▶ _Task_: When a line below holds the string "angle", show that line.

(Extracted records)
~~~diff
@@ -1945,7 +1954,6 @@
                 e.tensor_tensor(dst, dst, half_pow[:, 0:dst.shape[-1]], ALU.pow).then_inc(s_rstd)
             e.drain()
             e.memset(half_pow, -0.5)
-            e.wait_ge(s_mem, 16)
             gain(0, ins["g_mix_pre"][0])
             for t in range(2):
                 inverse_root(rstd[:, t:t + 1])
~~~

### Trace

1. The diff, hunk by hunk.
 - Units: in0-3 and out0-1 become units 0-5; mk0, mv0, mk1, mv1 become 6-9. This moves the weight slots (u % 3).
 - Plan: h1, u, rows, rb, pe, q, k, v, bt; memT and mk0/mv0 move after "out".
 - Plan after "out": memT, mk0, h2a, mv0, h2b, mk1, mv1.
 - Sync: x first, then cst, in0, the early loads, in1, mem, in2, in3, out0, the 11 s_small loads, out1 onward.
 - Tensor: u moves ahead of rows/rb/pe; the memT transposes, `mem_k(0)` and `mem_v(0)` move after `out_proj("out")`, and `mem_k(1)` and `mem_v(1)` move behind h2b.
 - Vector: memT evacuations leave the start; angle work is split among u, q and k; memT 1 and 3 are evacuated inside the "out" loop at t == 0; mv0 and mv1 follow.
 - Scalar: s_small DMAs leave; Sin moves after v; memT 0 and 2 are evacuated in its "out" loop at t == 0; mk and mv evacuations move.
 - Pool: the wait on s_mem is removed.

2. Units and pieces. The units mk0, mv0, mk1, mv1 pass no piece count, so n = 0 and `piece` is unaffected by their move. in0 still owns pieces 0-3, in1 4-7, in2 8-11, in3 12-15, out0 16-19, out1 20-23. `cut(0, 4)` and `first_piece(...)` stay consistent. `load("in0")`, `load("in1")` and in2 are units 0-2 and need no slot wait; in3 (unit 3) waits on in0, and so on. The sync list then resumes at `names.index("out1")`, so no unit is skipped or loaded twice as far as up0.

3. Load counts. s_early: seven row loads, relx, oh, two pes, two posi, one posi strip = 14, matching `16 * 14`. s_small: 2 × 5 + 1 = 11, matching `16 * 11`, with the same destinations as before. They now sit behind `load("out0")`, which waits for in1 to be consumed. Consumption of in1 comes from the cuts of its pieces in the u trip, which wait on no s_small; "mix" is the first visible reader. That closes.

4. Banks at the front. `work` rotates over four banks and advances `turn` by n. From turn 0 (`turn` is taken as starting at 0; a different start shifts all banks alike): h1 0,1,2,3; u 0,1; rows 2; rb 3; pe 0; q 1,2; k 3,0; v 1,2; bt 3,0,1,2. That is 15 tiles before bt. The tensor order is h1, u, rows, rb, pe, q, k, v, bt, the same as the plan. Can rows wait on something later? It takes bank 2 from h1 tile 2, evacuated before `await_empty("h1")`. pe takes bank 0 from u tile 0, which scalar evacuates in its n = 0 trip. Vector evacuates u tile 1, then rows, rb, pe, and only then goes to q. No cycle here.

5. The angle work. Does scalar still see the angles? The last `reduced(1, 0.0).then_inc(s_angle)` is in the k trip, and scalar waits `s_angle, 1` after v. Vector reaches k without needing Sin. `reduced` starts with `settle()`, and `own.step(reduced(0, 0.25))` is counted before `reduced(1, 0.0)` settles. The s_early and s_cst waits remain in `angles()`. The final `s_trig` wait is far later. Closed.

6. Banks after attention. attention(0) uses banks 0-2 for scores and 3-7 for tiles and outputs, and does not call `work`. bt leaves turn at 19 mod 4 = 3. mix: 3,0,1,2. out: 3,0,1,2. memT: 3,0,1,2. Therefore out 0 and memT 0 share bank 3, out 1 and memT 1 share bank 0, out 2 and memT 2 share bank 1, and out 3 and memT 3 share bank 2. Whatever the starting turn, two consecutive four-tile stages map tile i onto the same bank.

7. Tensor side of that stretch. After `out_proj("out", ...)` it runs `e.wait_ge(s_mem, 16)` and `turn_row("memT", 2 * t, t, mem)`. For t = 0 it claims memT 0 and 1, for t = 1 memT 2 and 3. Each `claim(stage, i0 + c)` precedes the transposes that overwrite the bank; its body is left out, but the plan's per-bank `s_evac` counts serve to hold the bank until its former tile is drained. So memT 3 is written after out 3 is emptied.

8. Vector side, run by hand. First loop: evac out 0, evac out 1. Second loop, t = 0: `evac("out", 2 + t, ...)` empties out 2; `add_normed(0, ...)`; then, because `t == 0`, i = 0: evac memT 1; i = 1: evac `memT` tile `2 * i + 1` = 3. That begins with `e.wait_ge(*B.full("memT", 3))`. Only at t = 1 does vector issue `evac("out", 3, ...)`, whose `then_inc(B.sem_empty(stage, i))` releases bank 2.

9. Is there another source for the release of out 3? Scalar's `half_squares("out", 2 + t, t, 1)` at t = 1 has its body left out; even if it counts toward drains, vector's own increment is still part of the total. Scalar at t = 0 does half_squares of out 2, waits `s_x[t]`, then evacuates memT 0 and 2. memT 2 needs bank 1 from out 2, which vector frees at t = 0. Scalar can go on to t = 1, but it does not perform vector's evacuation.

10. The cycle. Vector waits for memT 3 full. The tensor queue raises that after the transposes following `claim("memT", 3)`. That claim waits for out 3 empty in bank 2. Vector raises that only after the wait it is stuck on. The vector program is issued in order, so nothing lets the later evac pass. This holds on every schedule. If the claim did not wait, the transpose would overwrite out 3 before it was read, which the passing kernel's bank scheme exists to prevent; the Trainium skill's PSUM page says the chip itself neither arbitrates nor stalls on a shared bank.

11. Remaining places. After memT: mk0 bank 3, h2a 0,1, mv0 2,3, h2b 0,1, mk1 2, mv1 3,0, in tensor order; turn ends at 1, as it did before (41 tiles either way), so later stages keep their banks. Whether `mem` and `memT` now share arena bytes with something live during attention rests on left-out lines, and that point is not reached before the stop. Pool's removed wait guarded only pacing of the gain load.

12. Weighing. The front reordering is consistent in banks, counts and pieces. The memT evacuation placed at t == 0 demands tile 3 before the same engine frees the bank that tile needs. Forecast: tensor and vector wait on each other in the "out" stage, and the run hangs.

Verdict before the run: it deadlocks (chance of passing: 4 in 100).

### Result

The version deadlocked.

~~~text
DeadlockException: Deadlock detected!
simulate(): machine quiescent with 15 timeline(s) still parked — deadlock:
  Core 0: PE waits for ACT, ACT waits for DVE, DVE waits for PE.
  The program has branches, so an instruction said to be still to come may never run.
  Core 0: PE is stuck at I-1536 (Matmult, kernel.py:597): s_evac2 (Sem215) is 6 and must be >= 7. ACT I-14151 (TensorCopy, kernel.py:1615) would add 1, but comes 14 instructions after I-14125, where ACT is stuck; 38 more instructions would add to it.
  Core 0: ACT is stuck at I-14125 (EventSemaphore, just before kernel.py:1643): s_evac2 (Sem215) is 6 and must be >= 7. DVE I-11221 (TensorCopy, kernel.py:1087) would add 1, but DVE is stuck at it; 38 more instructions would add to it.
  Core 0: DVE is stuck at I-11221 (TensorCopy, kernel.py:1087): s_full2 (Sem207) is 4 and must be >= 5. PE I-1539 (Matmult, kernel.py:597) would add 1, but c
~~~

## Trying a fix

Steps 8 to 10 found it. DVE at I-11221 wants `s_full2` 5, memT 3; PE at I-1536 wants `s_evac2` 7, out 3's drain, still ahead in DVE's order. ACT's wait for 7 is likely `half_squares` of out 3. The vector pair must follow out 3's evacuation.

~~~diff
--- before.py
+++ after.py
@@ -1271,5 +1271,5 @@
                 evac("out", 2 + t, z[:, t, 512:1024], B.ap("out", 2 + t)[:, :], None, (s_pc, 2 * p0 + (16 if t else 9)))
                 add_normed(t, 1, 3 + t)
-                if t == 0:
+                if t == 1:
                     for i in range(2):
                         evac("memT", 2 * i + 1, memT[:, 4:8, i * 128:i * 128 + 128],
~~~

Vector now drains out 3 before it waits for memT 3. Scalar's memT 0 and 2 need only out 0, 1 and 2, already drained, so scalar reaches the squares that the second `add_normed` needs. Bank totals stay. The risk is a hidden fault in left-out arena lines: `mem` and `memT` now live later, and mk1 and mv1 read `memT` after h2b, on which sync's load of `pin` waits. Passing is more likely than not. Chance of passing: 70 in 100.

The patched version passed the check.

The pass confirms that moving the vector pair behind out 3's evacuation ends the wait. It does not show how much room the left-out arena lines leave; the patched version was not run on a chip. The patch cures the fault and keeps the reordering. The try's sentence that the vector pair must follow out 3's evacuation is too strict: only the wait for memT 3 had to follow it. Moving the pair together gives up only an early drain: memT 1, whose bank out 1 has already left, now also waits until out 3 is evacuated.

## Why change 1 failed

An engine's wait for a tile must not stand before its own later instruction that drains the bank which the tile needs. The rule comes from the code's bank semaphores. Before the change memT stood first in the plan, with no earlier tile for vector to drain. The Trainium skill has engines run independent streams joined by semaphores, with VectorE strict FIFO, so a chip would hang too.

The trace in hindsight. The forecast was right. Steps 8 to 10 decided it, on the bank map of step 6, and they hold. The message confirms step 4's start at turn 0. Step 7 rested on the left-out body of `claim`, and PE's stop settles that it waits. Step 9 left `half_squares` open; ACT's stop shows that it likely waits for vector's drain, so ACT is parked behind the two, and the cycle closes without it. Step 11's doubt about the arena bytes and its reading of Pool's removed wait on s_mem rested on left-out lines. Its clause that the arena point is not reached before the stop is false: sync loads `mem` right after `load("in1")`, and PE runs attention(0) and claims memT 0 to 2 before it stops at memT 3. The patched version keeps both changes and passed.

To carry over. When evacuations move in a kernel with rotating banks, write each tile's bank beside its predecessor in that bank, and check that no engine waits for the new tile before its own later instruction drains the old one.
...
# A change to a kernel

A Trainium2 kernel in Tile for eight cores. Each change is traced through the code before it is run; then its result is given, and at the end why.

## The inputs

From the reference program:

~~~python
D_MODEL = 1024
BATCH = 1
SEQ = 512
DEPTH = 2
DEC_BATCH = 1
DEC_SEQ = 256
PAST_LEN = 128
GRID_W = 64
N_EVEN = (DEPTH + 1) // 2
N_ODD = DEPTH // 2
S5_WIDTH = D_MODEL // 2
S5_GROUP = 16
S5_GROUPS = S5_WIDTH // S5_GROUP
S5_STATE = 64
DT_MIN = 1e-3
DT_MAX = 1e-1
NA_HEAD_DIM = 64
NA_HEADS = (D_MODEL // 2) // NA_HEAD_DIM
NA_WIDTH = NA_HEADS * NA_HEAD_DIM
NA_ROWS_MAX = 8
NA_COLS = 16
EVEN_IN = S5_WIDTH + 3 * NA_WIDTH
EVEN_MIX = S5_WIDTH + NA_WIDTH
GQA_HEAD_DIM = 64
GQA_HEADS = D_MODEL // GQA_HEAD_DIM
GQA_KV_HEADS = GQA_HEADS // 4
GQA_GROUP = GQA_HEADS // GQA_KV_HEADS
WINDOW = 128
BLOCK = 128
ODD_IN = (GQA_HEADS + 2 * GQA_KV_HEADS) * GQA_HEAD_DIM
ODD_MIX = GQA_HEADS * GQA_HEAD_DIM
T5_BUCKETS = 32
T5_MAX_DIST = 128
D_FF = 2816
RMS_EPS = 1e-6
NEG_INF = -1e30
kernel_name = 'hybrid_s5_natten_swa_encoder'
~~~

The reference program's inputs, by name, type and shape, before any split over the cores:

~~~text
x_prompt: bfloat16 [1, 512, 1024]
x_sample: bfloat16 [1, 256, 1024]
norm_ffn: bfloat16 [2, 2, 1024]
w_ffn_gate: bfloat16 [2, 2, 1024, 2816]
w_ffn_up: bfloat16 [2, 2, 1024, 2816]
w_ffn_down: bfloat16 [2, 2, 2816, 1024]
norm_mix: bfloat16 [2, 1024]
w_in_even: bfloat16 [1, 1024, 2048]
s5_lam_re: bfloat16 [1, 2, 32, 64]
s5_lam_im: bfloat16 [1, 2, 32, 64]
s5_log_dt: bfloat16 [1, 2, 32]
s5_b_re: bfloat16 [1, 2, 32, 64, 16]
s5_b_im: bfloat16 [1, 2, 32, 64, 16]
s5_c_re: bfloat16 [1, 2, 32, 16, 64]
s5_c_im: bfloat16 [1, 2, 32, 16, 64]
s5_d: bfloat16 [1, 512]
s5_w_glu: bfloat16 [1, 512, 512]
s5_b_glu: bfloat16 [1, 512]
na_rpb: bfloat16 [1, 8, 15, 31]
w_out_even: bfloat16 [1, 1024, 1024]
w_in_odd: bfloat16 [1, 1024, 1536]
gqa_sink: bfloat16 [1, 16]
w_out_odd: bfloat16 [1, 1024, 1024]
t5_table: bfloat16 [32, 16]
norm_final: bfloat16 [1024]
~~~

▶ _Exercise solution_:
 - Vector: memT evacuations leave the start; angle work is split among u, q and k; memT 1 and 3 are evacuated inside the "out" loop at t == 0; mv0 and mv1 follow.
5. The angle work. Does scalar still see the angles? The last `reduced(1, 0.0).then_inc(s_angle)` is in the k trip, and scalar waits `s_angle, 1` after v. Vector reaches k without needing Sin. `reduced` starts with `settle()`, and `own.step(reduced(0, 0.25))` is counted before `reduced(1, 0.0)` settles. The s_early and s_cst waits remain in `angles()`. The final `s_trig` wait is far later. Closed.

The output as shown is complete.